RECORDS SHOWN section start

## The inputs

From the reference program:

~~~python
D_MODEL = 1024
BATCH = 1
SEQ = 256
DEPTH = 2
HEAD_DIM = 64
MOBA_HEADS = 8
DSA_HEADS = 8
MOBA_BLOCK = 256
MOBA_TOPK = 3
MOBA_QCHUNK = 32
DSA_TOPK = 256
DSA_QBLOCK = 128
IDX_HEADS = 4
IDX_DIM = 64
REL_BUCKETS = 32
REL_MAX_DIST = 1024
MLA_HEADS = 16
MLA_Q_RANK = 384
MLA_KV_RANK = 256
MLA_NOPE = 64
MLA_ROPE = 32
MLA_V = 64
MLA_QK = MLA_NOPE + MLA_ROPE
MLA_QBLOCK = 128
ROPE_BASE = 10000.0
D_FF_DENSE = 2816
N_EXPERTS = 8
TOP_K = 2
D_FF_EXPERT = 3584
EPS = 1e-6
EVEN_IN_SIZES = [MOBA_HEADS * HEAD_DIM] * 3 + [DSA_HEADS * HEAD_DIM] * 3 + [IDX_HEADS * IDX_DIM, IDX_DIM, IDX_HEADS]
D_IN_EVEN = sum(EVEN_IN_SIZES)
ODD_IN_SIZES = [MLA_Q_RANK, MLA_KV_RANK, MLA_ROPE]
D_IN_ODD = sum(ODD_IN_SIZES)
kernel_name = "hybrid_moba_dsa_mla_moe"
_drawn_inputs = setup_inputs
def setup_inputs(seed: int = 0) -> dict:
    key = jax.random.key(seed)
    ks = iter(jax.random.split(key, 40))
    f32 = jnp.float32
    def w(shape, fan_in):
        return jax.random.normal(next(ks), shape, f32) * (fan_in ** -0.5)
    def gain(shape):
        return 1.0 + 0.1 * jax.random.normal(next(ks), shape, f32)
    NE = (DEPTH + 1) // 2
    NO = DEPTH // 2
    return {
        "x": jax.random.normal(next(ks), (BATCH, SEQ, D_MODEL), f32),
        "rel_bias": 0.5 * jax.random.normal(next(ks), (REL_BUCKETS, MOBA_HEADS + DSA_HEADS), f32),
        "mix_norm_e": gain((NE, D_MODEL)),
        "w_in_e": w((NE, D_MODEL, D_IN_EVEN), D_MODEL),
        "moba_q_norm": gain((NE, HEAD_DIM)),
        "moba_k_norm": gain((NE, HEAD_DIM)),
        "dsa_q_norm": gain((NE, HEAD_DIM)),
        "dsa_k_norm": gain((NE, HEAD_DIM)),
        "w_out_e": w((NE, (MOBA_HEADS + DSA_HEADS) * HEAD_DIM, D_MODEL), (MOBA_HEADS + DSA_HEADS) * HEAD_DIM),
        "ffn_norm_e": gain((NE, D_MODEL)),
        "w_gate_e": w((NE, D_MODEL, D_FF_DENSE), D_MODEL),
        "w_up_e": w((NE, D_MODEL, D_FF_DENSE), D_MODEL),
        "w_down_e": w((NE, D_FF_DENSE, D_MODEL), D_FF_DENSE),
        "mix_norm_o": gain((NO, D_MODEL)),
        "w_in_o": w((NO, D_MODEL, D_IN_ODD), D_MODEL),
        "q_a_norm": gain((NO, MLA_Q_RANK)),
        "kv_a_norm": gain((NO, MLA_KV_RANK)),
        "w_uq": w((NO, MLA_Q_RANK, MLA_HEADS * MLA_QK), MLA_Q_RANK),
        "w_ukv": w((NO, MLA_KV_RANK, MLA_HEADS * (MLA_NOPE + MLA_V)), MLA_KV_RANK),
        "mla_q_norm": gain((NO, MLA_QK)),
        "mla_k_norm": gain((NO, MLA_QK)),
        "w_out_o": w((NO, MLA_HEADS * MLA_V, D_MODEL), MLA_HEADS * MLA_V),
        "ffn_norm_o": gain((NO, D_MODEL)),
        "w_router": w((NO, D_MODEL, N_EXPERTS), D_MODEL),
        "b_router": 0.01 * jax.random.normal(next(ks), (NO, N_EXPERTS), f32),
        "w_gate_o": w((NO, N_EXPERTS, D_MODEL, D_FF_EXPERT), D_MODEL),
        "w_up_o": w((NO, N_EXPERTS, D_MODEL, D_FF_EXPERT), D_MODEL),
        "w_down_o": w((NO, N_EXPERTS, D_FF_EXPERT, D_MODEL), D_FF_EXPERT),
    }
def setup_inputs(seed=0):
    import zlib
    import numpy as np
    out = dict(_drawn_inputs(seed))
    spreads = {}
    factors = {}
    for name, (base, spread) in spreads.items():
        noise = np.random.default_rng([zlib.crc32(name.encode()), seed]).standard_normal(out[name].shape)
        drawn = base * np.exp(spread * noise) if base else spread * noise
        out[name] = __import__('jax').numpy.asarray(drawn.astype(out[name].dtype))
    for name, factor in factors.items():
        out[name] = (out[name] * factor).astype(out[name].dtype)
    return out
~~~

RECORDS SHOWN section end

**PROBLEM**
All of the entries are to be transcribed exactly.

**COMPLETED TASK**
## The inputs

From the reference program:

~~~python
D_MODEL = 1024
BATCH = 1
SEQ = 256
DEPTH = 2
HEAD_DIM = 64
MOBA_HEADS = 8
DSA_HEADS = 8
MOBA_BLOCK = 256
MOBA_TOPK = 3
MOBA_QCHUNK = 32
DSA_TOPK = 256
DSA_QBLOCK = 128
IDX_HEADS = 4
IDX_DIM = 64
REL_BUCKETS = 32
REL_MAX_DIST = 1024
MLA_HEADS = 16
MLA_Q_RANK = 384
MLA_KV_RANK = 256
MLA_NOPE = 64
MLA_ROPE = 32
MLA_V = 64
MLA_QK = MLA_NOPE + MLA_ROPE
MLA_QBLOCK = 128
ROPE_BASE = 10000.0
D_FF_DENSE = 2816
N_EXPERTS = 8
TOP_K = 2
D_FF_EXPERT = 3584
EPS = 1e-6
EVEN_IN_SIZES = [MOBA_HEADS * HEAD_DIM] * 3 + [DSA_HEADS * HEAD_DIM] * 3 + [IDX_HEADS * IDX_DIM, IDX_DIM, IDX_HEADS]
D_IN_EVEN = sum(EVEN_IN_SIZES)
ODD_IN_SIZES = [MLA_Q_RANK, MLA_KV_RANK, MLA_ROPE]
D_IN_ODD = sum(ODD_IN_SIZES)
kernel_name = "hybrid_moba_dsa_mla_moe"
_drawn_inputs = setup_inputs
def setup_inputs(seed: int = 0) -> dict:
    key = jax.random.key(seed)
    ks = iter(jax.random.split(key, 40))
    f32 = jnp.float32
    def w(shape, fan_in):
        return jax.random.normal(next(ks), shape, f32) * (fan_in ** -0.5)
    def gain(shape):
        return 1.0 + 0.1 * jax.random.normal(next(ks), shape, f32)
    NE = (DEPTH + 1) // 2
    NO = DEPTH // 2
    return {
        "x": jax.random.normal(next(ks), (BATCH, SEQ, D_MODEL), f32),
        "rel_bias": 0.5 * jax.random.normal(next(ks), (REL_BUCKETS, MOBA_HEADS + DSA_HEADS), f32),
        "mix_norm_e": gain((NE, D_MODEL)),
        "w_in_e": w((NE, D_MODEL, D_IN_EVEN), D_MODEL),
        "moba_q_norm": gain((NE, HEAD_DIM)),
        "moba_k_norm": gain((NE, HEAD_DIM)),
        "dsa_q_norm": gain((NE, HEAD_DIM)),
        "dsa_k_norm": gain((NE, HEAD_DIM)),
        "w_out_e": w((NE, (MOBA_HEADS + DSA_HEADS) * HEAD_DIM, D_MODEL), (MOBA_HEADS + DSA_HEADS) * HEAD_DIM),
        "ffn_norm_e": gain((NE, D_MODEL)),
        "w_gate_e": w((NE, D_MODEL, D_FF_DENSE), D_MODEL),
        "w_up_e": w((NE, D_MODEL, D_FF_DENSE), D_MODEL),
        "w_down_e": w((NE, D_FF_DENSE, D_MODEL), D_FF_DENSE),
        "mix_norm_o": gain((NO, D_MODEL)),
        "w_in_o": w((NO, D_MODEL, D_IN_ODD), D_MODEL),
        "q_a_norm": gain((NO, MLA_Q_RANK)),
        "kv_a_norm": gain((NO, MLA_KV_RANK)),
        "w_uq": w((NO, MLA_Q_RANK, MLA_HEADS * MLA_QK), MLA_Q_RANK),
        "w_ukv": w((NO, MLA_KV_RANK, MLA_HEADS * (MLA_NOPE + MLA_V)), MLA_KV_RANK),
        "mla_q_norm": gain((NO, MLA_QK)),
        "mla_k_norm": gain((NO, MLA_QK)),
        "w_out_o": w((NO, MLA_HEADS * MLA_V, D_MODEL), MLA_HEADS * MLA_V),
        "ffn_norm_o": gain((NO, D_MODEL)),
        "w_router": w((NO, D_MODEL, N_EXPERTS), D_MODEL),
        "b_router": 0.01 * jax.random.normal(next(ks), (NO, N_EXPERTS), f32),
        "w_gate_o": w((NO, N_EXPERTS, D_MODEL, D_FF_EXPERT), D_MODEL),
        "w_up_o": w((NO, N_EXPERTS, D_MODEL, D_FF_EXPERT), D_MODEL),
        "w_down_o": w((NO, N_EXPERTS, D_FF_EXPERT, D_MODEL), D_FF_EXPERT),
    }
def setup_inputs(seed=0):
    import zlib
    import numpy as np
    out = dict(_drawn_inputs(seed))
    spreads = {}
    factors = {}
    for name, (base, spread) in spreads.items():
        noise = np.random.default_rng([zlib.crc32(name.encode()), seed]).standard_normal(out[name].shape)
        drawn = base * np.exp(spread * noise) if base else spread * noise
        out[name] = __import__('jax').numpy.asarray(drawn.astype(out[name].dtype))
    for name, factor in factors.items():
        out[name] = (out[name] * factor).astype(out[name].dtype)
    return out
~~~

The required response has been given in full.